──────── ENTRIES SUPPLIED ────────
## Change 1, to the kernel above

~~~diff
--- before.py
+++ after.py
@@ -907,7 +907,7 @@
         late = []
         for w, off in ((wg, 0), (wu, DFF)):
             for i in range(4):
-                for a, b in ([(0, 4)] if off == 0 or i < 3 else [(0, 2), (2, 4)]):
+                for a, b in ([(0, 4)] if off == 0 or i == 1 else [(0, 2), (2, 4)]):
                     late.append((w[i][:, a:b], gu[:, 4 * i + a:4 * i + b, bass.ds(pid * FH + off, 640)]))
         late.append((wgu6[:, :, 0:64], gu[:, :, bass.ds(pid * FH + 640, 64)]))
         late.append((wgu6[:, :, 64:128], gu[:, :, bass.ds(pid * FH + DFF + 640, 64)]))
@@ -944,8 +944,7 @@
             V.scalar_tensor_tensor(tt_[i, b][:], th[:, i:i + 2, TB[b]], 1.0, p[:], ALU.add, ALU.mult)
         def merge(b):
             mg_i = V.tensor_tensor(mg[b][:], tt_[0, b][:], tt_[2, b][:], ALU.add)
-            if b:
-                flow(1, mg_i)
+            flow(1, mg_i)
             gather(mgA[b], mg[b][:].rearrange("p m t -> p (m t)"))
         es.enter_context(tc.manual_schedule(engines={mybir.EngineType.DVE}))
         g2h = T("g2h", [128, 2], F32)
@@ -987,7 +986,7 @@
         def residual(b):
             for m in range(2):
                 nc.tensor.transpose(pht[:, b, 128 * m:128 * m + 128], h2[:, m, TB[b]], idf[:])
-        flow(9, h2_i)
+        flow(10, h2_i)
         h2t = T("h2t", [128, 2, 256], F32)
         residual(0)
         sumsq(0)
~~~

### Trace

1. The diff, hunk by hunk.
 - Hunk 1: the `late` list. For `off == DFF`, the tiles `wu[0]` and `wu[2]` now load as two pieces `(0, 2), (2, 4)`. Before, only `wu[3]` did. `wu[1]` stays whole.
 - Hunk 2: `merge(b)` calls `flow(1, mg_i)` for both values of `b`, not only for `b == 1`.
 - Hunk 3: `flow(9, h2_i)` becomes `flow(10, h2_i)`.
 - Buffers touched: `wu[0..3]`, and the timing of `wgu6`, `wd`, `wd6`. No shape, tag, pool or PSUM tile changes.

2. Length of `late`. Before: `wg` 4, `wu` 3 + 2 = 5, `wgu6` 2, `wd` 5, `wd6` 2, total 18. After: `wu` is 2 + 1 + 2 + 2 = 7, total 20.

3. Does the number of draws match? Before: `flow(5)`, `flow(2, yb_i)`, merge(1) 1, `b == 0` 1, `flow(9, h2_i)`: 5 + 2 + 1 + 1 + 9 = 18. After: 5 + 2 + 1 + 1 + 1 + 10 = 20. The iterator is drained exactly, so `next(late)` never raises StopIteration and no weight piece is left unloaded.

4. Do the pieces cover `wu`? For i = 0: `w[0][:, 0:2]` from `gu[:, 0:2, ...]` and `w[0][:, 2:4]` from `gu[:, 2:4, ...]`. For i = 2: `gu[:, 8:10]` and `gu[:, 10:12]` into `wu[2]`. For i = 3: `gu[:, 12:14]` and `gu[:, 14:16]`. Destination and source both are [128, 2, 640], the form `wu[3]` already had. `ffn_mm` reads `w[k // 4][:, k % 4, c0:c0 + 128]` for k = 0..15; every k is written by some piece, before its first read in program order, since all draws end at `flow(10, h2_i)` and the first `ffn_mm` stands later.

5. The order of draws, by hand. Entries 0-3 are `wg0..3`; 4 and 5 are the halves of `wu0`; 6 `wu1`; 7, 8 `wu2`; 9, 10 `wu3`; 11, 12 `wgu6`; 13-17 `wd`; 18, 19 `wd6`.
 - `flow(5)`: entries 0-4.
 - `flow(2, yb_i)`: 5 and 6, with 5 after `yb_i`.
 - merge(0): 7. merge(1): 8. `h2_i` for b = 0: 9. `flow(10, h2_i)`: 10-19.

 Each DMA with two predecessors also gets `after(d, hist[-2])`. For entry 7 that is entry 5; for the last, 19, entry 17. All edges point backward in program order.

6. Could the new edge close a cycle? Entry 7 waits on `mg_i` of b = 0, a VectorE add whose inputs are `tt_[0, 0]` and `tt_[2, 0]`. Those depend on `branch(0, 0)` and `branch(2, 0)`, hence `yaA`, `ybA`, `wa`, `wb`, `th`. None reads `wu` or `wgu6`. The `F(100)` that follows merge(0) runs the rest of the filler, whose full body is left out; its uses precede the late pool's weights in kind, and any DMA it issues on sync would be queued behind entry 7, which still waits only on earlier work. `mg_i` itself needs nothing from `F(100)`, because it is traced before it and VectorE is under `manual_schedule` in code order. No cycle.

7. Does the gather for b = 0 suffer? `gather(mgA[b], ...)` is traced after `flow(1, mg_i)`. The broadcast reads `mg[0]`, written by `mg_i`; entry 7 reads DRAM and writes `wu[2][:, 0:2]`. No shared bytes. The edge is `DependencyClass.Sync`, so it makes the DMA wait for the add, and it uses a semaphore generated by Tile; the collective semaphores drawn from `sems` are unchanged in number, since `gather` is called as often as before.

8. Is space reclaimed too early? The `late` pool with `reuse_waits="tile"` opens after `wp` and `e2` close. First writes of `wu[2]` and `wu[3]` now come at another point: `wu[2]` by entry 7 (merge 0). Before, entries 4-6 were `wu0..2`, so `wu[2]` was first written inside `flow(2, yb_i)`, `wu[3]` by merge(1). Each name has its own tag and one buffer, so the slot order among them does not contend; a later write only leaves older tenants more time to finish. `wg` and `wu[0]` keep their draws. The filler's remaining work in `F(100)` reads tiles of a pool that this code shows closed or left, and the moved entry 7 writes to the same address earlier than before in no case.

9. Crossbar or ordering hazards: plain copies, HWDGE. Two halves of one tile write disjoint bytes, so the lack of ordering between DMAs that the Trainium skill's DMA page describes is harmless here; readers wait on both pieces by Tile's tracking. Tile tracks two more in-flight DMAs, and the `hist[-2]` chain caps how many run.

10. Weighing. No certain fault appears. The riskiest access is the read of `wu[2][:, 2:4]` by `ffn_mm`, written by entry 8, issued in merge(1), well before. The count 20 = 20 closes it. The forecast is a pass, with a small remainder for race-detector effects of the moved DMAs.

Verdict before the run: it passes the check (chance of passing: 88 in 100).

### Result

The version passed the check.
────────
— WORK INSTRUCTION —
Please write out exactly the lines from the start of the data through the line that contains "or i < 3 else", both ends included, and nothing else.

— ANSWER TO THE EXERCISE —
## Change 1, to the kernel above

~~~diff
--- before.py
+++ after.py
@@ -907,7 +907,7 @@
         late = []
         for w, off in ((wg, 0), (wu, DFF)):
             for i in range(4):
-                for a, b in ([(0, 4)] if off == 0 or i < 3 else [(0, 2), (2, 4)]):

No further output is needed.